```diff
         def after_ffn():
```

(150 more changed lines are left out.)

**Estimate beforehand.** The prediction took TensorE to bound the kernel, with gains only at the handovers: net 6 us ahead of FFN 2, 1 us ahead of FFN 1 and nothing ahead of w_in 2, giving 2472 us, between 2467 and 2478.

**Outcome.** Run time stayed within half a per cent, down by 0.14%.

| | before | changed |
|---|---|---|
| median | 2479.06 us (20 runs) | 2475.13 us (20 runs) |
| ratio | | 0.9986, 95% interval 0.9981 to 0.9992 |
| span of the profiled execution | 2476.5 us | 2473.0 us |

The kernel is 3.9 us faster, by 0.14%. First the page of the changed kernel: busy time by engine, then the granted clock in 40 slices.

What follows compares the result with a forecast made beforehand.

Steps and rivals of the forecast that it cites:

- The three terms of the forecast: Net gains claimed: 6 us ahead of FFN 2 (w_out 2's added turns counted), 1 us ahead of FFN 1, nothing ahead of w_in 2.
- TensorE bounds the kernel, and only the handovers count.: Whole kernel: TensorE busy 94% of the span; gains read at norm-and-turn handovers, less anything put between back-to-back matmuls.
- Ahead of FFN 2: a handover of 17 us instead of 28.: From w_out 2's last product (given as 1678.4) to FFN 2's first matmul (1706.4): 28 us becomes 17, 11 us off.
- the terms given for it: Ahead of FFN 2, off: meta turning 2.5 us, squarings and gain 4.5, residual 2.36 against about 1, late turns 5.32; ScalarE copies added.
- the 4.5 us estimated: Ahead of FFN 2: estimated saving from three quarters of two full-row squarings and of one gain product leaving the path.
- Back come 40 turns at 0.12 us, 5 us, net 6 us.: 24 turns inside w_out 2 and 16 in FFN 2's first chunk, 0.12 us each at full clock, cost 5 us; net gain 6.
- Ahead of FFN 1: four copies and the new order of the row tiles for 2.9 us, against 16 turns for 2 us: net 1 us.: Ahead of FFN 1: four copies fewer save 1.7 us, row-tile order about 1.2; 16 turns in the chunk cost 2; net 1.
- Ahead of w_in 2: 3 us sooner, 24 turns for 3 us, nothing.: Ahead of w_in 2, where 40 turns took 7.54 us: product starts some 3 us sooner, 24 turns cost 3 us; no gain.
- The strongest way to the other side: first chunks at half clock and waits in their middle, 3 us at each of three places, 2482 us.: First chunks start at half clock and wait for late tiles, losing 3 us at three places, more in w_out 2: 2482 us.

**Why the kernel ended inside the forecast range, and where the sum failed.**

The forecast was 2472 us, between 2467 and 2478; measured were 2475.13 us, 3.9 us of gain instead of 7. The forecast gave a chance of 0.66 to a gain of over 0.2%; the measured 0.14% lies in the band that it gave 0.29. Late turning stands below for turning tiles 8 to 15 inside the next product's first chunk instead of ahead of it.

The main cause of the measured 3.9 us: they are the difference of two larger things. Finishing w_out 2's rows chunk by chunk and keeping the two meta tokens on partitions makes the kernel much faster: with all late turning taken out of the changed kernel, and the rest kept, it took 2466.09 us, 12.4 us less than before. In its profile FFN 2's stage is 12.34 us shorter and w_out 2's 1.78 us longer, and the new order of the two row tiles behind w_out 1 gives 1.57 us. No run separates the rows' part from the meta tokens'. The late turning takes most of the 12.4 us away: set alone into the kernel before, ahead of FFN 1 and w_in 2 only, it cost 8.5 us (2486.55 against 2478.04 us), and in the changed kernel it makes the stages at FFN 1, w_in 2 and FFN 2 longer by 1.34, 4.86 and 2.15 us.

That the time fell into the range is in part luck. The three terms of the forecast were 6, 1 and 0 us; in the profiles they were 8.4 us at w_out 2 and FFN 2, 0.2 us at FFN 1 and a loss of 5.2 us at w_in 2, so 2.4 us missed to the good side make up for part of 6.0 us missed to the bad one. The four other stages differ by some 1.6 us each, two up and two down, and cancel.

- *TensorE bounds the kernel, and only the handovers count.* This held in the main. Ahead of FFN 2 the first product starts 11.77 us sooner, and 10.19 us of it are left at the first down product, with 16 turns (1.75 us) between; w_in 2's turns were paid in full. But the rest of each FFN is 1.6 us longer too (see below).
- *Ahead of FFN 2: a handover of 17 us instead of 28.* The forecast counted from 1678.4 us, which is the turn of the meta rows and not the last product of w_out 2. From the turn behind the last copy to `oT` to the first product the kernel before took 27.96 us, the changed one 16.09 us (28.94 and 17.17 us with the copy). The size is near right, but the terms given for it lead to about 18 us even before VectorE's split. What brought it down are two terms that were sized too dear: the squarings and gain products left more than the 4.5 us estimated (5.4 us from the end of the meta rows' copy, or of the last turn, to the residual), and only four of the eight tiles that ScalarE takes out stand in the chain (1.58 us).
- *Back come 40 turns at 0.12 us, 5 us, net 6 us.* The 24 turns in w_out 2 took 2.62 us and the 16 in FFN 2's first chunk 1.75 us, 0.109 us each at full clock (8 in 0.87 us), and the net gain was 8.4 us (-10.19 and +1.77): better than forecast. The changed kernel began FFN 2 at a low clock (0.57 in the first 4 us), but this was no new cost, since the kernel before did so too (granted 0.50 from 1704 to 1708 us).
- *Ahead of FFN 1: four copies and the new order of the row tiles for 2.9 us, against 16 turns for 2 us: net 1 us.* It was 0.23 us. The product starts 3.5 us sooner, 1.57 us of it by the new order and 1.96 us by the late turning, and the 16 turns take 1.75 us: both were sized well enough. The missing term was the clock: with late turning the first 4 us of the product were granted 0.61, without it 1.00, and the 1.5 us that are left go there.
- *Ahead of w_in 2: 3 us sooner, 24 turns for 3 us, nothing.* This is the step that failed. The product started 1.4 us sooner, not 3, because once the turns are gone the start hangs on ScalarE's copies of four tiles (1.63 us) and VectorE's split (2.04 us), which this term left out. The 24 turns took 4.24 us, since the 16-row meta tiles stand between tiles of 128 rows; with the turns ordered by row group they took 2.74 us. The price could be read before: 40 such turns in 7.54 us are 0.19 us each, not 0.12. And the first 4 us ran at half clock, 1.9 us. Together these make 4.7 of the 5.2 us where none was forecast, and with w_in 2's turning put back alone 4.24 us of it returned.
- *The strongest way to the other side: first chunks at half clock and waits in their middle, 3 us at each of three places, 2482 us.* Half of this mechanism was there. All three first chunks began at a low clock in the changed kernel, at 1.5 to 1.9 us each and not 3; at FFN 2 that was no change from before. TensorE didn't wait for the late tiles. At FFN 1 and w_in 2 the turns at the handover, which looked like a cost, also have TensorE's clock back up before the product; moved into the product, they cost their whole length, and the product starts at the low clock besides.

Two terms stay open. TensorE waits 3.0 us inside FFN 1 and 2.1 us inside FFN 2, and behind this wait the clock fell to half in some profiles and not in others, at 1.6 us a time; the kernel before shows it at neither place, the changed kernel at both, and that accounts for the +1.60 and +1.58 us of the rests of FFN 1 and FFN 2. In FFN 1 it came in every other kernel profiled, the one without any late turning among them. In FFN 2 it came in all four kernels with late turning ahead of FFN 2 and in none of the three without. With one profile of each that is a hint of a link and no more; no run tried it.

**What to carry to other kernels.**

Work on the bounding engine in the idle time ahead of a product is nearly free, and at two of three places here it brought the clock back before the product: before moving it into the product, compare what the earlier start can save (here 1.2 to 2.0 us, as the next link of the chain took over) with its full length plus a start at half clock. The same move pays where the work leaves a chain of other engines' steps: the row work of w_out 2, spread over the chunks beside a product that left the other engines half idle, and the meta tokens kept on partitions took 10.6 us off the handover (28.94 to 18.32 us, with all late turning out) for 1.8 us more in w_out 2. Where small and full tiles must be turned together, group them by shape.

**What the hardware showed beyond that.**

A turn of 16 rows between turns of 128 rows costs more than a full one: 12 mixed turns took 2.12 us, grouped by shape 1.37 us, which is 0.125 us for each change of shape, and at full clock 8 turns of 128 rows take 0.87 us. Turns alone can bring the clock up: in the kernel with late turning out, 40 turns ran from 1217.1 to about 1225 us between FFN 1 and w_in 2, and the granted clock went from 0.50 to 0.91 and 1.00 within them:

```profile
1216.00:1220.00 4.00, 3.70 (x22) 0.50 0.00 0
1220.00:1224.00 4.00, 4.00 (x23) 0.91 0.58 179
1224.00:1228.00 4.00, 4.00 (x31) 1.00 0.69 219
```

* * *

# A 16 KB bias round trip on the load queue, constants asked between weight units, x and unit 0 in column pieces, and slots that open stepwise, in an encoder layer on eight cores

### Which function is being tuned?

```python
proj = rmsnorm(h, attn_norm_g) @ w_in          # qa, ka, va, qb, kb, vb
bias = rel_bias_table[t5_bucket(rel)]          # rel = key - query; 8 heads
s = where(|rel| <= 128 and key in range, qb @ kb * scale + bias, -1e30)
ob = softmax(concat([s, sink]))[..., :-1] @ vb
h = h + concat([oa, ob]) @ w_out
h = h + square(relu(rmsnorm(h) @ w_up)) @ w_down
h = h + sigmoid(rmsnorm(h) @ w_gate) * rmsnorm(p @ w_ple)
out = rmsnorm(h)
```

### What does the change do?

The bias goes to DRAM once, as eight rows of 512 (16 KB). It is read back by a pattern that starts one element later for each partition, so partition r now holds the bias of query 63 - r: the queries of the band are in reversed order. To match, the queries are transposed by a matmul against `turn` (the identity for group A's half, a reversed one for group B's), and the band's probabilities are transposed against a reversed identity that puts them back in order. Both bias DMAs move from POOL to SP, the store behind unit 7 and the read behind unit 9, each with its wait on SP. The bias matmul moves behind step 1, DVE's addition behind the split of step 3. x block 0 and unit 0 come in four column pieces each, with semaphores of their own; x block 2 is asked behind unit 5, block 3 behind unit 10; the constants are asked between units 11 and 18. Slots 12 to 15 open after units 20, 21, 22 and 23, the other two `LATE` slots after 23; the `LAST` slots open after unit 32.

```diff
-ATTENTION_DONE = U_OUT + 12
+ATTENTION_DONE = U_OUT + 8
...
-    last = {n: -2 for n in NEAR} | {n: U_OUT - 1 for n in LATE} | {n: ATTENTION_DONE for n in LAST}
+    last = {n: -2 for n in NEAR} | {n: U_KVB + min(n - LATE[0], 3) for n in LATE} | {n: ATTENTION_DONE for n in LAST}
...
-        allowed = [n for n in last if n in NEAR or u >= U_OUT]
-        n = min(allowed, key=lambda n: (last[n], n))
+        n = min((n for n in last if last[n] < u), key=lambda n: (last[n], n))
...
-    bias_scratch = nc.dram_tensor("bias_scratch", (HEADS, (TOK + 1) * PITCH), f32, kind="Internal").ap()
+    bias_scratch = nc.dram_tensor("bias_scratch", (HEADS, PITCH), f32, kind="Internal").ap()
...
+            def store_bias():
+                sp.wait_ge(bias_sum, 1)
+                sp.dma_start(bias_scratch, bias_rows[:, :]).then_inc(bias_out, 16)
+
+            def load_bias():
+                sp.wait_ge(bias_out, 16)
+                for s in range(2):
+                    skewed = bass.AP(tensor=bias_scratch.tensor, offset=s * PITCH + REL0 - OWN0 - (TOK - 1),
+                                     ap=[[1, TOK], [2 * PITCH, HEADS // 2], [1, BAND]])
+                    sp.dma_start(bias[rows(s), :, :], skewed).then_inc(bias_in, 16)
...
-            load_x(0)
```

**EXERCISE REQUIREMENTS**
Would you print exactly, and only, the lines of the data above from the line with "2473.0 us |" through the line with "- Back come", inclusive?

**OUTPUT FOR THIS EXERCISE**
| span of the profiled execution | 2476.5 us | 2473.0 us |

The kernel is 3.9 us faster, by 0.14%. First the page of the changed kernel: busy time by engine, then the granted clock in 40 slices.

What follows compares the result with a forecast made beforehand.

Steps and rivals of the forecast that it cites:

- The three terms of the forecast: Net gains claimed: 6 us ahead of FFN 2 (w_out 2's added turns counted), 1 us ahead of FFN 1, nothing ahead of w_in 2.
- TensorE bounds the kernel, and only the handovers count.: Whole kernel: TensorE busy 94% of the span; gains read at norm-and-turn handovers, less anything put between back-to-back matmuls.
- Ahead of FFN 2: a handover of 17 us instead of 28.: From w_out 2's last product (given as 1678.4) to FFN 2's first matmul (1706.4): 28 us becomes 17, 11 us off.
- the terms given for it: Ahead of FFN 2, off: meta turning 2.5 us, squarings and gain 4.5, residual 2.36 against about 1, late turns 5.32; ScalarE copies added.
- the 4.5 us estimated: Ahead of FFN 2: estimated saving from three quarters of two full-row squarings and of one gain product leaving the path.
- Back come 40 turns at 0.12 us, 5 us, net 6 us.: 24 turns inside w_out 2 and 16 in FFN 2's first chunk, 0.12 us each at full clock, cost 5 us; net gain 6.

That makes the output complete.